Your instructions.
Your answer should be every line of the records that contains the word "dict", copied as it stands.

[Source data]

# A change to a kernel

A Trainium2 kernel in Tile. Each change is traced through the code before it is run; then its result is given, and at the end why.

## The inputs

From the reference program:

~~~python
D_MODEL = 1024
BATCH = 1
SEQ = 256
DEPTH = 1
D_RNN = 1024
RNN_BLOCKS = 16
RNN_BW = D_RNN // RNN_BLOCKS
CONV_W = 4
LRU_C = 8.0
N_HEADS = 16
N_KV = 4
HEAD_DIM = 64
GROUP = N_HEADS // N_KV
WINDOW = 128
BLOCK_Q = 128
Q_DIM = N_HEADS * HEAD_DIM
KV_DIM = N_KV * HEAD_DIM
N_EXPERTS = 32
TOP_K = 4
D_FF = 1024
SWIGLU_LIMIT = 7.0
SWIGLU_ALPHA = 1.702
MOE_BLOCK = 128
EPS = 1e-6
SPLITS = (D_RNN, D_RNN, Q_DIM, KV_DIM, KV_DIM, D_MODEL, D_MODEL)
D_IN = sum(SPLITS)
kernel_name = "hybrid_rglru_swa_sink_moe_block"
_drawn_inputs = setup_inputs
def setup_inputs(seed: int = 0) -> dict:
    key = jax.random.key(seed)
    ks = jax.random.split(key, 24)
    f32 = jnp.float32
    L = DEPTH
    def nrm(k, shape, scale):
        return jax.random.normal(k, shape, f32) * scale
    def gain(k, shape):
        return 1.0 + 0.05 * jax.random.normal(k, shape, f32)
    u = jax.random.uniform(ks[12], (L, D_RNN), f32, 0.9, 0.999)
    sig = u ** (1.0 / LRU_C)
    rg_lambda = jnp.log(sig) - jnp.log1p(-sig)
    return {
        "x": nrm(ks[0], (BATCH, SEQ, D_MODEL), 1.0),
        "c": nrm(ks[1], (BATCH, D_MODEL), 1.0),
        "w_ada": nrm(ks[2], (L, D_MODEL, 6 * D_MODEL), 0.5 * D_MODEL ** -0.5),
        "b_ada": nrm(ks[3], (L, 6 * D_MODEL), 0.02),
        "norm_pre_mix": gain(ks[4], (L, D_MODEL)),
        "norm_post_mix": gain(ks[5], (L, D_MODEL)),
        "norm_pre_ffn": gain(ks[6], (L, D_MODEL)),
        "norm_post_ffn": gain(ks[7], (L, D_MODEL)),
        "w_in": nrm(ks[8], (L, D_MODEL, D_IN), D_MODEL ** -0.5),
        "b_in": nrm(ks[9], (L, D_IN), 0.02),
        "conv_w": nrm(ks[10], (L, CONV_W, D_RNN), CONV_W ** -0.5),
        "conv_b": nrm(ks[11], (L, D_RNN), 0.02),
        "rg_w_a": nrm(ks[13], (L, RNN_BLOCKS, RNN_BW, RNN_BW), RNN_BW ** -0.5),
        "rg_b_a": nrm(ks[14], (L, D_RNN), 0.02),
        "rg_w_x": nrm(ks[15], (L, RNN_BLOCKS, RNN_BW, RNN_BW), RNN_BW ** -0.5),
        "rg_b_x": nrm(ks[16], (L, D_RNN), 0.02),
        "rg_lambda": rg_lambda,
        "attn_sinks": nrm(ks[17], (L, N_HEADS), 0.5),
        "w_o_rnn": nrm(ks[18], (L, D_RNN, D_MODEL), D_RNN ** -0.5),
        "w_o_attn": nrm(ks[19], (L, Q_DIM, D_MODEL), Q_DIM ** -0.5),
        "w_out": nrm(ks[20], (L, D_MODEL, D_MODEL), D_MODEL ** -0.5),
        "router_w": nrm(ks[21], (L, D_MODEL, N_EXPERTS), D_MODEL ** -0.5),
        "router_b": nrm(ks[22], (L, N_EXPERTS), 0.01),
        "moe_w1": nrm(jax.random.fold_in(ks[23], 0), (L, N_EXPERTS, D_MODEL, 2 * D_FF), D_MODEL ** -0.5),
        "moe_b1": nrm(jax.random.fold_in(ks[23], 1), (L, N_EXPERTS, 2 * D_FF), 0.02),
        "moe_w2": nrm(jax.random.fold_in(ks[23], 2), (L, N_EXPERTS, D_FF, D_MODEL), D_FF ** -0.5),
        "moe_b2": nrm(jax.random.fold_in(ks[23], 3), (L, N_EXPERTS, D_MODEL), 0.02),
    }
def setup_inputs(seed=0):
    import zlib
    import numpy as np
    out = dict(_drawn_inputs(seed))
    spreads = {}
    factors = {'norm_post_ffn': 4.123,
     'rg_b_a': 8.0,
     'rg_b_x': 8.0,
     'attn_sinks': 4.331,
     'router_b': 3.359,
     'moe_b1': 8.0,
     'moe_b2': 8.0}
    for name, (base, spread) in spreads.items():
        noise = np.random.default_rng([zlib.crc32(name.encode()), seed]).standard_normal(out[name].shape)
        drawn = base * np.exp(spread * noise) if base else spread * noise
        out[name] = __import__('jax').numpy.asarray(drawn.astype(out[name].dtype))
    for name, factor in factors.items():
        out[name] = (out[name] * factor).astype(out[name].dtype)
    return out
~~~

Output of the exercise.
def setup_inputs(seed: int = 0) -> dict:
    out = dict(_drawn_inputs(seed))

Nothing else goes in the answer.